■ **EXERCISE**:
Return exactly the span of lines in the following data that opens with the line containing "an added wait" and closes with the line containing "3. Does the". Include nothing else.

■ **Stored records**:
┌──

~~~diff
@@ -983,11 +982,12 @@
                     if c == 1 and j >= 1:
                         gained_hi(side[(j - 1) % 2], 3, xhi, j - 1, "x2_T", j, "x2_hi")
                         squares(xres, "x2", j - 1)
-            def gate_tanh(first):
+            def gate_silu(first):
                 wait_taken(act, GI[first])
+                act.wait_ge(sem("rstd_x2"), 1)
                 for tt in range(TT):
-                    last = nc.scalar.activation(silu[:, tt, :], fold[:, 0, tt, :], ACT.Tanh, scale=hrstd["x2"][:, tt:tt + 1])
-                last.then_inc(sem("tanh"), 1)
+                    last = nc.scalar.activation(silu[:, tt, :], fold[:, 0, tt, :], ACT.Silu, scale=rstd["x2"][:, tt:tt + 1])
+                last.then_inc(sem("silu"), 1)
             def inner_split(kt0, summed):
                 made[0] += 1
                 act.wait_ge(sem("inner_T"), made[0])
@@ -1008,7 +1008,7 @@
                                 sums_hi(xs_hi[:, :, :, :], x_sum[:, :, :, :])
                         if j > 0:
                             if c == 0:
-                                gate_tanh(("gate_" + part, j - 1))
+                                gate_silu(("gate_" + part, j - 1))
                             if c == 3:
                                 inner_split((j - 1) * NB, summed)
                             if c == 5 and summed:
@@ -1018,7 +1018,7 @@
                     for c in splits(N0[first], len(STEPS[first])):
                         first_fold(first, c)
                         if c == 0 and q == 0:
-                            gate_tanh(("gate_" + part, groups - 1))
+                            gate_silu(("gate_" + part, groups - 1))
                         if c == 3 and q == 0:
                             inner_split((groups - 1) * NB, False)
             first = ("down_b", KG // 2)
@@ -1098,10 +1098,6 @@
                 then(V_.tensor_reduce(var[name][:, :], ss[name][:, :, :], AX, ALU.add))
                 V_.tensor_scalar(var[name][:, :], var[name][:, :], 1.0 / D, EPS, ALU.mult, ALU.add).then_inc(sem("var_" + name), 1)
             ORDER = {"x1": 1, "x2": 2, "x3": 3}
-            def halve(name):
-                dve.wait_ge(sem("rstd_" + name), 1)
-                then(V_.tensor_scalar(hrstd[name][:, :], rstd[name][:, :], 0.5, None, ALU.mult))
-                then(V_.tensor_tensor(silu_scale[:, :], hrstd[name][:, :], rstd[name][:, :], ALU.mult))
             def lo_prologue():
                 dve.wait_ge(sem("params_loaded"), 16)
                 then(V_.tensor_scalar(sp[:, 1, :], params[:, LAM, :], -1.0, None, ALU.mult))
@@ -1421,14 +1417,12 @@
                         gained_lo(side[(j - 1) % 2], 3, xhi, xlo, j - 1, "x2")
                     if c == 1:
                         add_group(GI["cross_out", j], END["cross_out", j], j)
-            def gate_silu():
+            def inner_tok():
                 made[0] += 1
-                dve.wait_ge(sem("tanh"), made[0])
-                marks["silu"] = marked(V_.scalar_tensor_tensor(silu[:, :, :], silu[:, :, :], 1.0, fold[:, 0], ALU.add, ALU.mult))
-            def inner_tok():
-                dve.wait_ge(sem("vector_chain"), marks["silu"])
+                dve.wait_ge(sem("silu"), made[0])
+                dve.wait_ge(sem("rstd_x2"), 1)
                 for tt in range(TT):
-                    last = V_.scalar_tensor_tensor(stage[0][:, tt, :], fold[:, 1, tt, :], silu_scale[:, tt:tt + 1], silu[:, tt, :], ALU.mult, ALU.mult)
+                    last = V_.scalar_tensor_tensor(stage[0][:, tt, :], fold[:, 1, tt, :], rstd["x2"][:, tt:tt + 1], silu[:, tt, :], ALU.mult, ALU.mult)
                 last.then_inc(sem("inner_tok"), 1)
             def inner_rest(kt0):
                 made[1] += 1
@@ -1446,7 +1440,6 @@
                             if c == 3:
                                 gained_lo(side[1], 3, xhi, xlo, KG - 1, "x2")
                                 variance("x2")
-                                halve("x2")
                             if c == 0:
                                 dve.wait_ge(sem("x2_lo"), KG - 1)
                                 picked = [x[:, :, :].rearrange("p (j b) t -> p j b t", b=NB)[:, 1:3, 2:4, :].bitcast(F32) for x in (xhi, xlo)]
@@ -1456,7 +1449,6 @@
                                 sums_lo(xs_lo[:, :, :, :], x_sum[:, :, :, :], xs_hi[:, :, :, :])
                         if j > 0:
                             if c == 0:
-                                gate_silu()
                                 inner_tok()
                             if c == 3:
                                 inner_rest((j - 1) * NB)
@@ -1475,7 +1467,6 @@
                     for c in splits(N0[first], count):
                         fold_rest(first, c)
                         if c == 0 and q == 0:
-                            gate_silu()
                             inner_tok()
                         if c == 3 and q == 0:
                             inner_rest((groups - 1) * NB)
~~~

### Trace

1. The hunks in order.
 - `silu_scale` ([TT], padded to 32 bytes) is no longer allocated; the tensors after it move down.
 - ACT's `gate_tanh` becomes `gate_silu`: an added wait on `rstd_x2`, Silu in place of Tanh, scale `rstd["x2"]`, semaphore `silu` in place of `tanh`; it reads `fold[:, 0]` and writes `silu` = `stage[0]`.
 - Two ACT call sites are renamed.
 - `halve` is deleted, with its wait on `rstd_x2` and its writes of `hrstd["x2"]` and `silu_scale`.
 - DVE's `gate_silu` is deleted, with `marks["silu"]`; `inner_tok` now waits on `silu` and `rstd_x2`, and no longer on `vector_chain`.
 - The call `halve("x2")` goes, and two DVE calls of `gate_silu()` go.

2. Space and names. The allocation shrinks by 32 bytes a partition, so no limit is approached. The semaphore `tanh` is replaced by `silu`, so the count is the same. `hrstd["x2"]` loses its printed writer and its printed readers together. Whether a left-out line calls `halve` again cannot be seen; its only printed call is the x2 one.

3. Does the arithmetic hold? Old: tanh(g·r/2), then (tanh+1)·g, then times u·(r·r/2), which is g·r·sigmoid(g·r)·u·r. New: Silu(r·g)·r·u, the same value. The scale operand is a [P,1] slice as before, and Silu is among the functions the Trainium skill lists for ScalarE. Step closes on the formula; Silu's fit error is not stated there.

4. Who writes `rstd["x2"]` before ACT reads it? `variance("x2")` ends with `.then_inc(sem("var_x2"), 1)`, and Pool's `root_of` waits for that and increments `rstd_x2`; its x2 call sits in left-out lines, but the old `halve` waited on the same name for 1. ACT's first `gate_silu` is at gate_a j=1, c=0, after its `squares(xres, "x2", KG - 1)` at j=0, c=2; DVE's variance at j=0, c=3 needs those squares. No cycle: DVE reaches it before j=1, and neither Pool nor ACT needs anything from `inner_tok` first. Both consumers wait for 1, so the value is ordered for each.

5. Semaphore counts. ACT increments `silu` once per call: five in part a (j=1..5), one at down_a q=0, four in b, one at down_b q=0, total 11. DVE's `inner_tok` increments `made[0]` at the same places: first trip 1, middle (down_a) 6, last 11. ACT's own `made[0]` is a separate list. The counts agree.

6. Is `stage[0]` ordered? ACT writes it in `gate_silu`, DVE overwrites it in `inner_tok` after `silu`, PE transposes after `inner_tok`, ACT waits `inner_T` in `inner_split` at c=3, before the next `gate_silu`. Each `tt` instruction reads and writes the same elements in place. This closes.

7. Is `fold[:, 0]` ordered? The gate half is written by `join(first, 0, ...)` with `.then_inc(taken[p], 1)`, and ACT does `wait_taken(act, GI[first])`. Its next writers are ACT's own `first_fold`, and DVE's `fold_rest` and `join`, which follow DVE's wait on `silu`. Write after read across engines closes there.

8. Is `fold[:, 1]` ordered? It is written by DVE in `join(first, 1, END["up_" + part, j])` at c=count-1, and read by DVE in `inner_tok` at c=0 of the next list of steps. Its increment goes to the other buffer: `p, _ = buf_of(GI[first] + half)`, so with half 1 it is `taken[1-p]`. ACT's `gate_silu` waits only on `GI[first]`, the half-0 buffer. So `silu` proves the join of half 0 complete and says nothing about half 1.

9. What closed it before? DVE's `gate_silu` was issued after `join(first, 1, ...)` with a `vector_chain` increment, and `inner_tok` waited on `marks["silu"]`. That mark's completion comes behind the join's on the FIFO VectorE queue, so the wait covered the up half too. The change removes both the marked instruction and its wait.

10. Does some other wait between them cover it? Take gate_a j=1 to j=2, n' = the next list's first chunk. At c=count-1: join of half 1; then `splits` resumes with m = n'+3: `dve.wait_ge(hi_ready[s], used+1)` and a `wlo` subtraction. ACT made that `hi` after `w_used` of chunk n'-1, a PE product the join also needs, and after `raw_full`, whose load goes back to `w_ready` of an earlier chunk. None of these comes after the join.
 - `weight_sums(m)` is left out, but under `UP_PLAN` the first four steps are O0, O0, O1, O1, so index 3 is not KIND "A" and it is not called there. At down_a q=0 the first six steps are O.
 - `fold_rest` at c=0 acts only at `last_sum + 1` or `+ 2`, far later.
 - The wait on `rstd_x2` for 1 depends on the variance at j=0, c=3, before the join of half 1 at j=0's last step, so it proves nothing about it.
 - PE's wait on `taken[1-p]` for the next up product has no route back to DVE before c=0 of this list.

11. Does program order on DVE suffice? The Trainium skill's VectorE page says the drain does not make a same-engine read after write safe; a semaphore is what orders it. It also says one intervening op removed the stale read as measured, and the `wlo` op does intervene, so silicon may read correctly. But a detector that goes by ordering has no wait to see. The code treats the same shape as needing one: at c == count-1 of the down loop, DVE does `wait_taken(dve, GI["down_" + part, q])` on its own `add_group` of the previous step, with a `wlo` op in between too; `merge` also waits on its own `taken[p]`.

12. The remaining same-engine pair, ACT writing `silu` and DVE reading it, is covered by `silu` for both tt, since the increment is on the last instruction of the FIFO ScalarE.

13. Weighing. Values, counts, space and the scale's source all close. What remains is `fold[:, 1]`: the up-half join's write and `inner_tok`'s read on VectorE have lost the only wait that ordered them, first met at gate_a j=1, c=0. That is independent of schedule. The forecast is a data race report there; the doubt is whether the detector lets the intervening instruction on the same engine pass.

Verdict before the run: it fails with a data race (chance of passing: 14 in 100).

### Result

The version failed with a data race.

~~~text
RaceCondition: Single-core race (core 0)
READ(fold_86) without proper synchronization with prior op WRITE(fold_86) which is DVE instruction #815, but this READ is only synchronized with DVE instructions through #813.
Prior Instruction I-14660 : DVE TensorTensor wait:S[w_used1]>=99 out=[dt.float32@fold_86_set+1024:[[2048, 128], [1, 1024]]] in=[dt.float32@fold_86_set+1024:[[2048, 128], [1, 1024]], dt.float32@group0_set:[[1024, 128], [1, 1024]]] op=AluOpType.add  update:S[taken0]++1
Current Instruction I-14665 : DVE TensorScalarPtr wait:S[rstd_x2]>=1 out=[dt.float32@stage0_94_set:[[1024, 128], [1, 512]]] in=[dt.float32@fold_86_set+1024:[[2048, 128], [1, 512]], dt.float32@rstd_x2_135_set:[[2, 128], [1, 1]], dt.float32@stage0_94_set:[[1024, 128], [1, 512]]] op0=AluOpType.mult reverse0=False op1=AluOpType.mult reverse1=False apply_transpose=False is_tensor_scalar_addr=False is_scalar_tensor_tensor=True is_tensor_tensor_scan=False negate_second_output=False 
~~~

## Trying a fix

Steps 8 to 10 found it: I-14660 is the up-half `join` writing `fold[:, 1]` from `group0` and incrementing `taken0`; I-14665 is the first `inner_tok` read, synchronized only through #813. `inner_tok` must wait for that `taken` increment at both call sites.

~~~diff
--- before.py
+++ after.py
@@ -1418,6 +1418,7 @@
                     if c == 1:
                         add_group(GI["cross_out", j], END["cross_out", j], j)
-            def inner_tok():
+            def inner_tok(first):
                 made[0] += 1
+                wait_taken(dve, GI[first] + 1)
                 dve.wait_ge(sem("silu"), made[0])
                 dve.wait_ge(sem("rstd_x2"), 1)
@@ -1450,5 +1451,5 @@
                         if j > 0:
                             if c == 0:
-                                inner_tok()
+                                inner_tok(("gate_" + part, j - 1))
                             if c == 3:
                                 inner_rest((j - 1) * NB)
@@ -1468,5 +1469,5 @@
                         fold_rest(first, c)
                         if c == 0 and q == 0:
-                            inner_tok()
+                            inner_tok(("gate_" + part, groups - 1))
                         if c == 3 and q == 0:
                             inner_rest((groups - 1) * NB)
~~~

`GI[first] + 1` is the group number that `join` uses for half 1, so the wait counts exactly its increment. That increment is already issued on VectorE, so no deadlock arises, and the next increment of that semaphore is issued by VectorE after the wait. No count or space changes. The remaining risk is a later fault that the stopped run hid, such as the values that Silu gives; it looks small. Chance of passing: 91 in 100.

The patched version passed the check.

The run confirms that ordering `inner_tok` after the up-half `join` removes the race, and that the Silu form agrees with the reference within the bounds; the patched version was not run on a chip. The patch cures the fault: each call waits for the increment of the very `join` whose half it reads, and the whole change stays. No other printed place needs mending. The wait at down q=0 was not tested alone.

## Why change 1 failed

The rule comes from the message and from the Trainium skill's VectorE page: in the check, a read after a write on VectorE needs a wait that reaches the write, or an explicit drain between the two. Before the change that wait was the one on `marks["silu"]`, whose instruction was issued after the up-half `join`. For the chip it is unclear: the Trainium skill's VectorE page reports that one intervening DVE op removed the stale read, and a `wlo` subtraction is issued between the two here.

└──

■ **ANSWER TO THIS TASK**:
 - ACT's `gate_tanh` becomes `gate_silu`: an added wait on `rstd_x2`, Silu in place of Tanh, scale `rstd["x2"]`, semaphore `silu` in place of `tanh`; it reads `fold[:, 0]` and writes `silu` = `stage[0]`.
 - Two ACT call sites are renamed.
 - `halve` is deleted, with its wait on `rstd_x2` and its writes of `hrstd["x2"]` and `silu_scale`.
 - DVE's `gate_silu` is deleted, with `marks["silu"]`; `inner_tok` now waits on `silu` and `rstd_x2`, and no longer on `vector_chain`.
 - The call `halve("x2")` goes, and two DVE calls of `gate_silu()` go.

2. Space and names. The allocation shrinks by 32 bytes a partition, so no limit is approached. The semaphore `tanh` is replaced by `silu`, so the count is the same. `hrstd["x2"]` loses its printed writer and its printed readers together. Whether a left-out line calls `halve` again cannot be seen; its only printed call is the x2 one.

3. Does the arithmetic hold? Old: tanh(g·r/2), then (tanh+1)·g, then times u·(r·r/2), which is g·r·sigmoid(g·r)·u·r. New: Silu(r·g)·r·u, the same value. The scale operand is a [P,1] slice as before, and Silu is among the functions the Trainium skill lists for ScalarE. Step closes on the formula; Silu's fit error is not stated there.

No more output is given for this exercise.